WORK INSTRUCTIONS
Give every line from the entries that contains "else".

DATA SECTION
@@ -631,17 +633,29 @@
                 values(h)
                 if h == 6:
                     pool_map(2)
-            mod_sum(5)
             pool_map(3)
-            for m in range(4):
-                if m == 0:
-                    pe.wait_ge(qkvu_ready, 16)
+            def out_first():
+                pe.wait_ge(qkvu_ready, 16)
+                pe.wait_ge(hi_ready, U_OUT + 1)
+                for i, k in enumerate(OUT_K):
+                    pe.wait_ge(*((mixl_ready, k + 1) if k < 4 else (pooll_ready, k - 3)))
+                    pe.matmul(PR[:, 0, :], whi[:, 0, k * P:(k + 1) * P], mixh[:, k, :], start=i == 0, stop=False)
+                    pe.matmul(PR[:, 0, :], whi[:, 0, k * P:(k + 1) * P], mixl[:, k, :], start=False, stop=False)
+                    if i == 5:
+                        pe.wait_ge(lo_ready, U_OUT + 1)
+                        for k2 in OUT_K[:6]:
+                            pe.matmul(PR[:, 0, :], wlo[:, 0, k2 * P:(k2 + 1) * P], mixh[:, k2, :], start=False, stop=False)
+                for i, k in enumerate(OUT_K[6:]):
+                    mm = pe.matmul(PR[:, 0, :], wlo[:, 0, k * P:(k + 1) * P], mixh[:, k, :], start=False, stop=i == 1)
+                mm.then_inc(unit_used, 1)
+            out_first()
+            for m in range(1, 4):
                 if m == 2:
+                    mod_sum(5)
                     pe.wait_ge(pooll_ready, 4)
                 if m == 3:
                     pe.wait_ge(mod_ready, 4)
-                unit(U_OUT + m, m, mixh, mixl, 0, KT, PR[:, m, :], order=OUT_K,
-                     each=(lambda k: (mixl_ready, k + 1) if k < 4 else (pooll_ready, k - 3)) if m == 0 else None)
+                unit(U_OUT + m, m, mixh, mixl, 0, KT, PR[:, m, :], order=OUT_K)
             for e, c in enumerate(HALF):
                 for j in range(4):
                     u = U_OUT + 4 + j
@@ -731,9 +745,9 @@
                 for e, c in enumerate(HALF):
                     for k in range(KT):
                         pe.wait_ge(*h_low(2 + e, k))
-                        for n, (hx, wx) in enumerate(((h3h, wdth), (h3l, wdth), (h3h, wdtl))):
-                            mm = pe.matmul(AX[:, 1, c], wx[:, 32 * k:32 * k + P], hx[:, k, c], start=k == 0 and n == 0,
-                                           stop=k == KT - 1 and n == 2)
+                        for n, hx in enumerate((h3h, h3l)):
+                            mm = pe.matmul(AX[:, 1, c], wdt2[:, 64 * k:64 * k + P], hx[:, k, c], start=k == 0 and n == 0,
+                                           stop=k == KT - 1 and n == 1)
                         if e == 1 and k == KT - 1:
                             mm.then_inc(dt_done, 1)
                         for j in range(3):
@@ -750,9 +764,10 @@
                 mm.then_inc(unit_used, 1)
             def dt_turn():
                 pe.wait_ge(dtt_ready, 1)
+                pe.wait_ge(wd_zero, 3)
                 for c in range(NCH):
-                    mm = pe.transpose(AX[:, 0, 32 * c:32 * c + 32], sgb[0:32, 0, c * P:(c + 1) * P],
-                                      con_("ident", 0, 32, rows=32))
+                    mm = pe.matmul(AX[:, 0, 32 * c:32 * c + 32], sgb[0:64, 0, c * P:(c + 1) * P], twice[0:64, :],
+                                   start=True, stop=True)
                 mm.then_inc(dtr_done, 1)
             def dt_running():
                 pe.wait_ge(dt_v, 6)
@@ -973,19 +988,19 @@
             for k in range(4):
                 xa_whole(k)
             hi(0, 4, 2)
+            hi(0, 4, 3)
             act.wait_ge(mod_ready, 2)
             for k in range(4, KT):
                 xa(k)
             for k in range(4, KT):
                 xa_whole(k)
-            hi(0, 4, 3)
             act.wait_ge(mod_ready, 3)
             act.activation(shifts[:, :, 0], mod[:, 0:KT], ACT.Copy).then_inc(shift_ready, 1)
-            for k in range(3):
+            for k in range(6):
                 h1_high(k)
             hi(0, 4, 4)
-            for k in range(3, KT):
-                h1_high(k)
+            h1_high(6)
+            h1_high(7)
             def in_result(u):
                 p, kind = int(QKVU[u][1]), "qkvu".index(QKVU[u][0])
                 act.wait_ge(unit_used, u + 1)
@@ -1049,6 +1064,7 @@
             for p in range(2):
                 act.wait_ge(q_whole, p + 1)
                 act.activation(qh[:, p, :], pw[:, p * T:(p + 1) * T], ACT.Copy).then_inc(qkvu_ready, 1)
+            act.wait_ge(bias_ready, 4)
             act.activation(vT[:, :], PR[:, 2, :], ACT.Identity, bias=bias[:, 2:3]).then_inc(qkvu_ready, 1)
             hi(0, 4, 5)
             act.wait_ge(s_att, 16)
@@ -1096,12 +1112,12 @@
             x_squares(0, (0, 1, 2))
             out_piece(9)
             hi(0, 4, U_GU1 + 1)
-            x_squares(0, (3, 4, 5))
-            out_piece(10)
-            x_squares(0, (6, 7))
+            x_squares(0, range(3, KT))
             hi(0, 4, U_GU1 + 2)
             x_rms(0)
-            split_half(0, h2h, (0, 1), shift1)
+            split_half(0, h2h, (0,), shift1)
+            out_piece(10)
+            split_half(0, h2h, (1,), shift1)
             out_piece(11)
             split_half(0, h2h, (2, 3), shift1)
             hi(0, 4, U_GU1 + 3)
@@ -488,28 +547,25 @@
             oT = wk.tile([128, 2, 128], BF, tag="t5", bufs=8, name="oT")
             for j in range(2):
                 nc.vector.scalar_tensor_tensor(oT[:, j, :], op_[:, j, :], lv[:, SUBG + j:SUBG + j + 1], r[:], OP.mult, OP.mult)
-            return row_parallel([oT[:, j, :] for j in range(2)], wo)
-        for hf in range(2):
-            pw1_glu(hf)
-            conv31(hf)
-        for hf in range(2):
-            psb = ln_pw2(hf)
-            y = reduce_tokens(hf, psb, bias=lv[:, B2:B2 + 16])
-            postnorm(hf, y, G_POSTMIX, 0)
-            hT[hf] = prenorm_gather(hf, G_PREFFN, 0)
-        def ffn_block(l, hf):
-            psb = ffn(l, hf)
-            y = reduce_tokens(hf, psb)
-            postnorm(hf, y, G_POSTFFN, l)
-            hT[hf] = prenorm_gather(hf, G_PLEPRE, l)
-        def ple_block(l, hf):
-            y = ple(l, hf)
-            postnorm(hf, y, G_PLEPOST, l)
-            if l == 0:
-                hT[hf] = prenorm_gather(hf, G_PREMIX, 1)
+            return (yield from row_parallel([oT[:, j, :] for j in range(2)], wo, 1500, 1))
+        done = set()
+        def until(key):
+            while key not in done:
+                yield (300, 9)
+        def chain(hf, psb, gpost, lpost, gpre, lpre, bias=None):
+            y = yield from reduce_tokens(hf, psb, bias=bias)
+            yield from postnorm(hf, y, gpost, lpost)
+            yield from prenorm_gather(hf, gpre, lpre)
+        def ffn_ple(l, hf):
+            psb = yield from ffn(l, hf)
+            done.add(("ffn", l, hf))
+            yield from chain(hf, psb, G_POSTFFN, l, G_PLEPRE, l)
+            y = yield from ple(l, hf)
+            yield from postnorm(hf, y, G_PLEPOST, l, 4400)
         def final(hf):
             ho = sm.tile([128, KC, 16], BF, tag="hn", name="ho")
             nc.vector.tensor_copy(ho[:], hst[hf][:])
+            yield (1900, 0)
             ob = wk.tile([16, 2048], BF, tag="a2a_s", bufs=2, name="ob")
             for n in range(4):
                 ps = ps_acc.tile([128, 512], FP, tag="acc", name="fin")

WRITTEN SOLUTION
+                    pe.wait_ge(*((mixl_ready, k + 1) if k < 4 else (pooll_ready, k - 3)))
-                     each=(lambda k: (mixl_ready, k + 1) if k < 4 else (pooll_ready, k - 3)) if m == 0 else None)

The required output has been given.